Records contained in a dataset =
- - - - -

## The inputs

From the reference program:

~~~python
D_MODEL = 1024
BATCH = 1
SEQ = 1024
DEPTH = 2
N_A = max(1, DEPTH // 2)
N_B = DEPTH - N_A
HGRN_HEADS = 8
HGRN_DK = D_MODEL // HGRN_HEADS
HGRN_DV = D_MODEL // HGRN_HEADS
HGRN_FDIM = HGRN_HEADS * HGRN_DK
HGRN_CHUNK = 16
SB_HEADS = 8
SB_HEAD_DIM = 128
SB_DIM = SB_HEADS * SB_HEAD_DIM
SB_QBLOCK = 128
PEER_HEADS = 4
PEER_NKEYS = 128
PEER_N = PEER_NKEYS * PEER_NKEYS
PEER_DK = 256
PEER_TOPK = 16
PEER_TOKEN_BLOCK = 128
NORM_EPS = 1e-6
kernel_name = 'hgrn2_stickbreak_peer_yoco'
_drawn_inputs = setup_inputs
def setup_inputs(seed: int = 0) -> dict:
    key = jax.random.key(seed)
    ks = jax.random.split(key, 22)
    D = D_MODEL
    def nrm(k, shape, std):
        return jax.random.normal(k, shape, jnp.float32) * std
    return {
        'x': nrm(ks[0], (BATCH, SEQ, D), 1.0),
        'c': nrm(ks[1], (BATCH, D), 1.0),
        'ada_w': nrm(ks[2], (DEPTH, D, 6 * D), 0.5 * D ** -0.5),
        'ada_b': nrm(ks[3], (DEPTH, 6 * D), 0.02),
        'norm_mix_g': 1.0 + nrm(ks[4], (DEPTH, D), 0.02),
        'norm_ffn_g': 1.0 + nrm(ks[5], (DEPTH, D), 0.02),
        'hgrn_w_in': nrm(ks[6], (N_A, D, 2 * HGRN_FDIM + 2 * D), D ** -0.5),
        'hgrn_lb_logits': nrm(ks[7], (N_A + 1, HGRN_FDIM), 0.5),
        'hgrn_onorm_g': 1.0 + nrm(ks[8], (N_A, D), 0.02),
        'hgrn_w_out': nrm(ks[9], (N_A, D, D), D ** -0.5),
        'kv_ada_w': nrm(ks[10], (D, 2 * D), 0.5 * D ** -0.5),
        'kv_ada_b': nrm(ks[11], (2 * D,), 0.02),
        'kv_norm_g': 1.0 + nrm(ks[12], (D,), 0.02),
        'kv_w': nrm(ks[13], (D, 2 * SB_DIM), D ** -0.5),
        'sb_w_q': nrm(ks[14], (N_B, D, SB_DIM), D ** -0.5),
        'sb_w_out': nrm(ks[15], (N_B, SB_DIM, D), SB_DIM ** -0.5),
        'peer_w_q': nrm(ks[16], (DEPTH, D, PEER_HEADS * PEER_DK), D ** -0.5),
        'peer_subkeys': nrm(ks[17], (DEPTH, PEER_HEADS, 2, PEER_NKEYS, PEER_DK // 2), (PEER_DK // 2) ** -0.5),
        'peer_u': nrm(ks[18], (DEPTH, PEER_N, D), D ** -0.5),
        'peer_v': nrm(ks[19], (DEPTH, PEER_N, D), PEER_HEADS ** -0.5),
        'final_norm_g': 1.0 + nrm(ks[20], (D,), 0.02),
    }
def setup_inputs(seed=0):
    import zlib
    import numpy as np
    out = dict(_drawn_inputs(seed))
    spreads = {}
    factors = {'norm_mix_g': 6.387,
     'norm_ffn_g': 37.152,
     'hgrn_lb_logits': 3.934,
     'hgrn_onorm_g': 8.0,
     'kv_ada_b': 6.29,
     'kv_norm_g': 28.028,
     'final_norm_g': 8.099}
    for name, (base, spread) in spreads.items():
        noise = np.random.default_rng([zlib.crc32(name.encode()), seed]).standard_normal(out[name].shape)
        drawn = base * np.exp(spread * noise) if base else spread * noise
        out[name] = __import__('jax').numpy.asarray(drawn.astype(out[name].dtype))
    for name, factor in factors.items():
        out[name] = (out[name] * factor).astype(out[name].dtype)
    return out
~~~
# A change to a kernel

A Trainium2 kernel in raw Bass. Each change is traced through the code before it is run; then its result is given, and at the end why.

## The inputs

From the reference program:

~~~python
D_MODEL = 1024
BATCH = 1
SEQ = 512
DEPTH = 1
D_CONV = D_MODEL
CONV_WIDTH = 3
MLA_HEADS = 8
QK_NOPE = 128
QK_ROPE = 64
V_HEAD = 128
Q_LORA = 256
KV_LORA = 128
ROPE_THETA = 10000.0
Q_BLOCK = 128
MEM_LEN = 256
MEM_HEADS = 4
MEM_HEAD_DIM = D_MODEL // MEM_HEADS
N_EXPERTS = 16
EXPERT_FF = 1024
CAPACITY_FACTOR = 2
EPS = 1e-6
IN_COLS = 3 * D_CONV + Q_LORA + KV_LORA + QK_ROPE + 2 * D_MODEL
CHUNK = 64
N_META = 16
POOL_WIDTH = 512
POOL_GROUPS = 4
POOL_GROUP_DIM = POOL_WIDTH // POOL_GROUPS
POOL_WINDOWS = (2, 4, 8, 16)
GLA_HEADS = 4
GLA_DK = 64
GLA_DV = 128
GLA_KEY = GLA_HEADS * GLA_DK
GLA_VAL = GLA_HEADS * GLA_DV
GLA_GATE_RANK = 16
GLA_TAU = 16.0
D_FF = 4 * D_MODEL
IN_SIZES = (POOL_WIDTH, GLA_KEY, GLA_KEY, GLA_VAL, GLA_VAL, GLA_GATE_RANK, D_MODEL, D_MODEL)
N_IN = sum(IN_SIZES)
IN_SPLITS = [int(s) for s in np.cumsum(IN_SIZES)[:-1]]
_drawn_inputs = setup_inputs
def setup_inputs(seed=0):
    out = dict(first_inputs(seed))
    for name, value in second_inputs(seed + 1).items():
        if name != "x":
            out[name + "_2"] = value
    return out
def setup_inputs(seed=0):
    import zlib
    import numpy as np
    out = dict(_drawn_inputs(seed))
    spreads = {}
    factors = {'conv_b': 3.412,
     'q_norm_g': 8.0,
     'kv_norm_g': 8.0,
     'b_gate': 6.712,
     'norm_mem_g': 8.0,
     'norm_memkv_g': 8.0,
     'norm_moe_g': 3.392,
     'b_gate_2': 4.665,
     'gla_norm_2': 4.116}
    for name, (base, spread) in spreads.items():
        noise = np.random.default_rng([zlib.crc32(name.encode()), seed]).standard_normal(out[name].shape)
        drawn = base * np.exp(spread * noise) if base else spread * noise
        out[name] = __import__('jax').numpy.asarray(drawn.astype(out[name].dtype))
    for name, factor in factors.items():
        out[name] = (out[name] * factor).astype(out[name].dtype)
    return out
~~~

- - - - -

Prompt = With nothing added or dropped, write out every entry.

Expected output =
## The inputs

From the reference program:

~~~python
D_MODEL = 1024
BATCH = 1
SEQ = 1024
DEPTH = 2
N_A = max(1, DEPTH // 2)
N_B = DEPTH - N_A
HGRN_HEADS = 8
HGRN_DK = D_MODEL // HGRN_HEADS
HGRN_DV = D_MODEL // HGRN_HEADS
HGRN_FDIM = HGRN_HEADS * HGRN_DK
HGRN_CHUNK = 16
SB_HEADS = 8
SB_HEAD_DIM = 128
SB_DIM = SB_HEADS * SB_HEAD_DIM
SB_QBLOCK = 128
PEER_HEADS = 4
PEER_NKEYS = 128
PEER_N = PEER_NKEYS * PEER_NKEYS
PEER_DK = 256
PEER_TOPK = 16
PEER_TOKEN_BLOCK = 128
NORM_EPS = 1e-6
kernel_name = 'hgrn2_stickbreak_peer_yoco'
_drawn_inputs = setup_inputs
def setup_inputs(seed: int = 0) -> dict:
    key = jax.random.key(seed)
    ks = jax.random.split(key, 22)
    D = D_MODEL
    def nrm(k, shape, std):
        return jax.random.normal(k, shape, jnp.float32) * std
    return {
        'x': nrm(ks[0], (BATCH, SEQ, D), 1.0),
        'c': nrm(ks[1], (BATCH, D), 1.0),
        'ada_w': nrm(ks[2], (DEPTH, D, 6 * D), 0.5 * D ** -0.5),
        'ada_b': nrm(ks[3], (DEPTH, 6 * D), 0.02),
        'norm_mix_g': 1.0 + nrm(ks[4], (DEPTH, D), 0.02),
        'norm_ffn_g': 1.0 + nrm(ks[5], (DEPTH, D), 0.02),
        'hgrn_w_in': nrm(ks[6], (N_A, D, 2 * HGRN_FDIM + 2 * D), D ** -0.5),
        'hgrn_lb_logits': nrm(ks[7], (N_A + 1, HGRN_FDIM), 0.5),
        'hgrn_onorm_g': 1.0 + nrm(ks[8], (N_A, D), 0.02),
        'hgrn_w_out': nrm(ks[9], (N_A, D, D), D ** -0.5),
        'kv_ada_w': nrm(ks[10], (D, 2 * D), 0.5 * D ** -0.5),
        'kv_ada_b': nrm(ks[11], (2 * D,), 0.02),
        'kv_norm_g': 1.0 + nrm(ks[12], (D,), 0.02),
        'kv_w': nrm(ks[13], (D, 2 * SB_DIM), D ** -0.5),
        'sb_w_q': nrm(ks[14], (N_B, D, SB_DIM), D ** -0.5),
        'sb_w_out': nrm(ks[15], (N_B, SB_DIM, D), SB_DIM ** -0.5),
        'peer_w_q': nrm(ks[16], (DEPTH, D, PEER_HEADS * PEER_DK), D ** -0.5),
        'peer_subkeys': nrm(ks[17], (DEPTH, PEER_HEADS, 2, PEER_NKEYS, PEER_DK // 2), (PEER_DK // 2) ** -0.5),
        'peer_u': nrm(ks[18], (DEPTH, PEER_N, D), D ** -0.5),
        'peer_v': nrm(ks[19], (DEPTH, PEER_N, D), PEER_HEADS ** -0.5),
        'final_norm_g': 1.0 + nrm(ks[20], (D,), 0.02),
    }
def setup_inputs(seed=0):
    import zlib
    import numpy as np
    out = dict(_drawn_inputs(seed))
    spreads = {}
    factors = {'norm_mix_g': 6.387,
     'norm_ffn_g': 37.152,
     'hgrn_lb_logits': 3.934,
     'hgrn_onorm_g': 8.0,
     'kv_ada_b': 6.29,
     'kv_norm_g': 28.028,
     'final_norm_g': 8.099}
    for name, (base, spread) in spreads.items():
        noise = np.random.default_rng([zlib.crc32(name.encode()), seed]).standard_normal(out[name].shape)
        drawn = base * np.exp(spread * noise) if base else spread * noise
        out[name] = __import__('jax').numpy.asarray(drawn.astype(out[name].dtype))
    for name, factor in factors.items():
        out[name] = (out[name] * factor).astype(out[name].dtype)
    return out
~~~
# A change to a kernel

A Trainium2 kernel in raw Bass. Each change is traced through the code before it is run; then its result is given, and at the end why.

## The inputs

From the reference program:

~~~python
D_MODEL = 1024
BATCH = 1
SEQ = 512
DEPTH = 1
D_CONV = D_MODEL
CONV_WIDTH = 3
MLA_HEADS = 8
QK_NOPE = 128
QK_ROPE = 64
V_HEAD = 128
Q_LORA = 256
KV_LORA = 128
ROPE_THETA = 10000.0
Q_BLOCK = 128
MEM_LEN = 256
MEM_HEADS = 4
MEM_HEAD_DIM = D_MODEL // MEM_HEADS
N_EXPERTS = 16
EXPERT_FF = 1024
CAPACITY_FACTOR = 2
EPS = 1e-6
IN_COLS = 3 * D_CONV + Q_LORA + KV_LORA + QK_ROPE + 2 * D_MODEL
CHUNK = 64
N_META = 16
POOL_WIDTH = 512
POOL_GROUPS = 4
POOL_GROUP_DIM = POOL_WIDTH // POOL_GROUPS
POOL_WINDOWS = (2, 4, 8, 16)
GLA_HEADS = 4
GLA_DK = 64
GLA_DV = 128
GLA_KEY = GLA_HEADS * GLA_DK
GLA_VAL = GLA_HEADS * GLA_DV
GLA_GATE_RANK = 16
GLA_TAU = 16.0
D_FF = 4 * D_MODEL
IN_SIZES = (POOL_WIDTH, GLA_KEY, GLA_KEY, GLA_VAL, GLA_VAL, GLA_GATE_RANK, D_MODEL, D_MODEL)
N_IN = sum(IN_SIZES)
IN_SPLITS = [int(s) for s in np.cumsum(IN_SIZES)[:-1]]
_drawn_inputs = setup_inputs
def setup_inputs(seed=0):
    out = dict(first_inputs(seed))
    for name, value in second_inputs(seed + 1).items():
        if name != "x":
            out[name + "_2"] = value
    return out
def setup_inputs(seed=0):
    import zlib
    import numpy as np
    out = dict(_drawn_inputs(seed))
    spreads = {}
    factors = {'conv_b': 3.412,
     'q_norm_g': 8.0,
     'kv_norm_g': 8.0,
     'b_gate': 6.712,
     'norm_mem_g': 8.0,
     'norm_memkv_g': 8.0,
     'norm_moe_g': 3.392,
     'b_gate_2': 4.665,
     'gla_norm_2': 4.116}
    for name, (base, spread) in spreads.items():
        noise = np.random.default_rng([zlib.crc32(name.encode()), seed]).standard_normal(out[name].shape)
        drawn = base * np.exp(spread * noise) if base else spread * noise
        out[name] = __import__('jax').numpy.asarray(drawn.astype(out[name].dtype))
    for name, factor in factors.items():
        out[name] = (out[name] * factor).astype(out[name].dtype)
    return out
~~~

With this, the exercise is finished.